EXERCISE BRIEF: Please repeat the lines below exactly. Begin with the line containing "- PE first gather: banks" and go on through the line containing "- DVE: the setup".

(Collection entries)
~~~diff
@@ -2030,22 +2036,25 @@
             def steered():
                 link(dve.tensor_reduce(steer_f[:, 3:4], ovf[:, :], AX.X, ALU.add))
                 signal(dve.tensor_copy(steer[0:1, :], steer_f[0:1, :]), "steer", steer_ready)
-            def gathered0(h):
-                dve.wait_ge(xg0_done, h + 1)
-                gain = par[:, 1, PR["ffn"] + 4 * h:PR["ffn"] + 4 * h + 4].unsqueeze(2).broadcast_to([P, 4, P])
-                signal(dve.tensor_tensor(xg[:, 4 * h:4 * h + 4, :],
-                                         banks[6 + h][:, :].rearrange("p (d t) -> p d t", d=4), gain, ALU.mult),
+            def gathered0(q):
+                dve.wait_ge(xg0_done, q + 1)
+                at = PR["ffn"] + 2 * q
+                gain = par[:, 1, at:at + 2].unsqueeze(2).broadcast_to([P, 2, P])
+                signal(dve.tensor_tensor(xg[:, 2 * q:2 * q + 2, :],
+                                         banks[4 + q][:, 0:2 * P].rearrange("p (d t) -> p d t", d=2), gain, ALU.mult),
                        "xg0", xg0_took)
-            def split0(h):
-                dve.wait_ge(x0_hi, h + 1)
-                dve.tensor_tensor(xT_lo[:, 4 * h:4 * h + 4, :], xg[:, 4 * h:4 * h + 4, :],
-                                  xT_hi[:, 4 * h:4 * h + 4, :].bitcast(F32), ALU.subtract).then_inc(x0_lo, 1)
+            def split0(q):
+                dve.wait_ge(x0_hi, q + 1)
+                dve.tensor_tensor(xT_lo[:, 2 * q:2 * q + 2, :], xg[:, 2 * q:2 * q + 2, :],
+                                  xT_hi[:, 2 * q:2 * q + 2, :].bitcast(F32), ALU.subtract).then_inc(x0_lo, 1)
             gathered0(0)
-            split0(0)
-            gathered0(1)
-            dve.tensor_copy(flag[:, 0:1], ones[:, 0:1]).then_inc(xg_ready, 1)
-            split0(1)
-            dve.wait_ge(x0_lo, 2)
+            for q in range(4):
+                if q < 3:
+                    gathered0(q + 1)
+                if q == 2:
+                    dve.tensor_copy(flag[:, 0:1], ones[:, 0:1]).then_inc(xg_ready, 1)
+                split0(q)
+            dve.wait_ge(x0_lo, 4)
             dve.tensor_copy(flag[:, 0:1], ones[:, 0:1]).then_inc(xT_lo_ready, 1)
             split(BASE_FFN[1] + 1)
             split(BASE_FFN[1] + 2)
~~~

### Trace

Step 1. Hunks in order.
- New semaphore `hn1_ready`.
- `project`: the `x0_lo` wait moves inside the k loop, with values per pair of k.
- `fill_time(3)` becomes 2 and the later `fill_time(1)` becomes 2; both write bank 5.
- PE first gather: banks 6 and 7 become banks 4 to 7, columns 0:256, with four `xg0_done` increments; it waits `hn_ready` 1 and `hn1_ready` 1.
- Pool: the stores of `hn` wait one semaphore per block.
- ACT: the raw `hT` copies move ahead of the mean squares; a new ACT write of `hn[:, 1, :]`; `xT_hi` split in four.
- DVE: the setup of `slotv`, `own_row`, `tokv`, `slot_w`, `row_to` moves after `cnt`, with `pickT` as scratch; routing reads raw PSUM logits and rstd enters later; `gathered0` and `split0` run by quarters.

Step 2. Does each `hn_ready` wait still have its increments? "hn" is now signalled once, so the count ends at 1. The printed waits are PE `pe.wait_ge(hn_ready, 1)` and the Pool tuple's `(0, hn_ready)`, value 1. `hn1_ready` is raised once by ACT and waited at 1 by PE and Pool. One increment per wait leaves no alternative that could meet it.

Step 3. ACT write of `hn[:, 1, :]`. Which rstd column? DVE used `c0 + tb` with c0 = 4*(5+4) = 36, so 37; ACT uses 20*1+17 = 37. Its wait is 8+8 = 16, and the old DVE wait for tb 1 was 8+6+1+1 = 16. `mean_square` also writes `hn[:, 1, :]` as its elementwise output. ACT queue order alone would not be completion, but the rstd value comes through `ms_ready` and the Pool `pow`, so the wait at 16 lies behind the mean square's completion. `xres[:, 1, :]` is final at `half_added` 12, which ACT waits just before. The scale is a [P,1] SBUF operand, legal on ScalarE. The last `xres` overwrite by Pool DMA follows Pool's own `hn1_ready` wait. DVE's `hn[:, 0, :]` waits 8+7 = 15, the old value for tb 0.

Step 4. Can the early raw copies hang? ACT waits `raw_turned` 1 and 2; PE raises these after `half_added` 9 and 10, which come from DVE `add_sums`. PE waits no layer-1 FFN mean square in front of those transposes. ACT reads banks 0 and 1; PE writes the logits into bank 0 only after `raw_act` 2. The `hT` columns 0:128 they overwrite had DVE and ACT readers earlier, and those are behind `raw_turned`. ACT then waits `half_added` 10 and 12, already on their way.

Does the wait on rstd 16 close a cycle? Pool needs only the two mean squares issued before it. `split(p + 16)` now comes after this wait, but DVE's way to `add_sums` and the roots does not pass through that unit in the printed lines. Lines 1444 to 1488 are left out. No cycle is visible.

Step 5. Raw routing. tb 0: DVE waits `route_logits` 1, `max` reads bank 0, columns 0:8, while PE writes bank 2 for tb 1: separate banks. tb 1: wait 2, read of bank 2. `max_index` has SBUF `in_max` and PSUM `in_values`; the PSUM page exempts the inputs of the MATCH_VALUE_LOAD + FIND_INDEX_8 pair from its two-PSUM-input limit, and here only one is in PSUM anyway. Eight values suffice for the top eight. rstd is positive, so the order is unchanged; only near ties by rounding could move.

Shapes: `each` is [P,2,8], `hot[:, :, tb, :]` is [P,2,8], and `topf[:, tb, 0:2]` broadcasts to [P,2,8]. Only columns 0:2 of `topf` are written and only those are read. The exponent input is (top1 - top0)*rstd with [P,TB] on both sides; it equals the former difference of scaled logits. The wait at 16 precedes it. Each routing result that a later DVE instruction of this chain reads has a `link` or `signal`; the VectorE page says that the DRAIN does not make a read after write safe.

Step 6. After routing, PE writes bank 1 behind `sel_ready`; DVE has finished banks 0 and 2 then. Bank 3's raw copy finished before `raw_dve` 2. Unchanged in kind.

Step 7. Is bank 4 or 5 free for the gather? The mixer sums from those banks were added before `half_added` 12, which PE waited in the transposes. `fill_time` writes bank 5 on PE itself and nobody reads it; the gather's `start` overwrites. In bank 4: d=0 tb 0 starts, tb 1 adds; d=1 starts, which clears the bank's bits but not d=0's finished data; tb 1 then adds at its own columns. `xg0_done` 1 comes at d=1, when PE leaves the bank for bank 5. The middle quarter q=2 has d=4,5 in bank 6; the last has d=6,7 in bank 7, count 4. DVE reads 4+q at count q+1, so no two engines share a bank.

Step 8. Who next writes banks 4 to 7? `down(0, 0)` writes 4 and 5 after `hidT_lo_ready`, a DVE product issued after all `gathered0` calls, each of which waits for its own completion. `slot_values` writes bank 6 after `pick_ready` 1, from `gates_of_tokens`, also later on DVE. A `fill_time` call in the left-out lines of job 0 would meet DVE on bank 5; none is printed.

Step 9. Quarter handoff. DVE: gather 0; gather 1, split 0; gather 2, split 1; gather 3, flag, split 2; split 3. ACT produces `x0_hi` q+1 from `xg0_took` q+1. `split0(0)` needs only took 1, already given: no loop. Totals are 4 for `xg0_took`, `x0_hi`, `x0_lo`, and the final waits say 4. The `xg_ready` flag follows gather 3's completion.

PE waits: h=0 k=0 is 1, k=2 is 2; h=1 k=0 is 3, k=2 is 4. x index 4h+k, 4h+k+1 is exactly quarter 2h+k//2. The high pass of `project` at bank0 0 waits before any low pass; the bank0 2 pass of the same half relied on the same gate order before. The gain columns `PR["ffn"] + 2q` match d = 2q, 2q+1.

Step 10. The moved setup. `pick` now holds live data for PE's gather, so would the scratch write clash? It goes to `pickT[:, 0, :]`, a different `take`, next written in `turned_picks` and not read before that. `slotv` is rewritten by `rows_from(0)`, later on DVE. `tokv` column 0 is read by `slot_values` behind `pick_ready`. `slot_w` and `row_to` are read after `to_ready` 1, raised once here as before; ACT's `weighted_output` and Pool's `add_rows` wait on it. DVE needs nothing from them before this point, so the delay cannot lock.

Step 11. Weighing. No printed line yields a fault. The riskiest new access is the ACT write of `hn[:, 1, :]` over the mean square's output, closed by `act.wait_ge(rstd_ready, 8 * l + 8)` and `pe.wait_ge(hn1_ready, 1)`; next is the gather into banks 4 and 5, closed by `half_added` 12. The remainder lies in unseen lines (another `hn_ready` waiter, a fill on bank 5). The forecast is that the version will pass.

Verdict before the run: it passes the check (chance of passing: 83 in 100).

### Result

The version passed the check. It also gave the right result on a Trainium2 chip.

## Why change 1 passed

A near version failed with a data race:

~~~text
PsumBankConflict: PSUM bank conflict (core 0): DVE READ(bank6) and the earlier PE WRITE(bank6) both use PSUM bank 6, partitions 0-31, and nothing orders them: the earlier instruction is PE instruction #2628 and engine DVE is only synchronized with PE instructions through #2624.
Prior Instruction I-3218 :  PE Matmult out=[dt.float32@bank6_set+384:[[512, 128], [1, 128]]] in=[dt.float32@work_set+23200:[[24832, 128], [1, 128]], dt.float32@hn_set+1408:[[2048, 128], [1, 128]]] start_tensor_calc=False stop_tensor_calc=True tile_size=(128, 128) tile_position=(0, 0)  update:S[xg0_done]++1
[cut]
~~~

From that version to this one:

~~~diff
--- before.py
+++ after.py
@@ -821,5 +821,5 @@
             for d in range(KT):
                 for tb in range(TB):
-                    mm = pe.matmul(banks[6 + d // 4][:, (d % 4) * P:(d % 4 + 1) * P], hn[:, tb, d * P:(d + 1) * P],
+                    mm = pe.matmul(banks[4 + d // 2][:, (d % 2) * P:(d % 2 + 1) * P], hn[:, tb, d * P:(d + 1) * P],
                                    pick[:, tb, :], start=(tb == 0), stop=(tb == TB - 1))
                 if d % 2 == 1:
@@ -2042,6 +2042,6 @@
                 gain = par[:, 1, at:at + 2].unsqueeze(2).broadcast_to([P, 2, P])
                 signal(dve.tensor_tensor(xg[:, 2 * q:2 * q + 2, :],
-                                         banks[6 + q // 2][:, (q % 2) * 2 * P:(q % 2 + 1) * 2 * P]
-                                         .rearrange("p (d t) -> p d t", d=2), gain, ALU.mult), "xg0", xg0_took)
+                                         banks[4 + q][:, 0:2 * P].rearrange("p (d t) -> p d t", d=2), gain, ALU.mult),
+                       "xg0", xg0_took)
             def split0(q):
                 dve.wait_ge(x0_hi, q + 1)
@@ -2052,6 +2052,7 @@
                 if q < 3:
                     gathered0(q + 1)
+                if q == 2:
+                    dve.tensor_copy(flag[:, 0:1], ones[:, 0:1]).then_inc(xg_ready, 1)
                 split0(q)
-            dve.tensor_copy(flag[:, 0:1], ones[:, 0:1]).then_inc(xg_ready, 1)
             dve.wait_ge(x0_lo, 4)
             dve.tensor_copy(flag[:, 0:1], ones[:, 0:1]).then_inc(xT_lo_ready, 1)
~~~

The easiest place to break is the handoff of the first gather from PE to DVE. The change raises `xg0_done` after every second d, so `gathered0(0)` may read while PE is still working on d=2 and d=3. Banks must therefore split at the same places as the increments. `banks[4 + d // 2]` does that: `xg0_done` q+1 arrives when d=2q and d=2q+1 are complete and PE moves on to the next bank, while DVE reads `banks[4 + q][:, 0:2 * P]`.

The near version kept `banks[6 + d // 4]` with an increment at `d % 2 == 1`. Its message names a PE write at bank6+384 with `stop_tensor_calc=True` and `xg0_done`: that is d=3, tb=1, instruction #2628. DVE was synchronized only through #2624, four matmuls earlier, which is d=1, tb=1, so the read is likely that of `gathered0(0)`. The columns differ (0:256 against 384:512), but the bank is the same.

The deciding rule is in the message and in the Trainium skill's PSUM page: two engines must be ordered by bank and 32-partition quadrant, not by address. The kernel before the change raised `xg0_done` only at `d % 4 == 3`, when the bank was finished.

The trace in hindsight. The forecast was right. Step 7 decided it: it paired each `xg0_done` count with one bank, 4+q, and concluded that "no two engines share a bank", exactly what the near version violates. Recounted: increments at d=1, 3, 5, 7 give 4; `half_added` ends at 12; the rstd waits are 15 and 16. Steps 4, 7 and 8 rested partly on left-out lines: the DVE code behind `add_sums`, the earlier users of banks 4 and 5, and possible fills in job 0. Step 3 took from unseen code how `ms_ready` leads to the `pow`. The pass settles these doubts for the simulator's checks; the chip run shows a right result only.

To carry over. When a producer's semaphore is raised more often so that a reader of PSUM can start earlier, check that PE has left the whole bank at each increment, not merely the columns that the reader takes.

EXERCISE ANSWER:
- PE first gather: banks 6 and 7 become banks 4 to 7, columns 0:256, with four `xg0_done` increments; it waits `hn_ready` 1 and `hn1_ready` 1.
- Pool: the stores of `hn` wait one semaphore per block.
- ACT: the raw `hT` copies move ahead of the mean squares; a new ACT write of `hn[:, 1, :]`; `xT_hi` split in four.
- DVE: the setup of `slotv`, `own_row`, `tokv`, `slot_w`, `row_to` moves after `cnt`, with `pickT` as scratch; routing reads raw PSUM logits and rstd enters later; `gathered0` and `split0` run by quarters.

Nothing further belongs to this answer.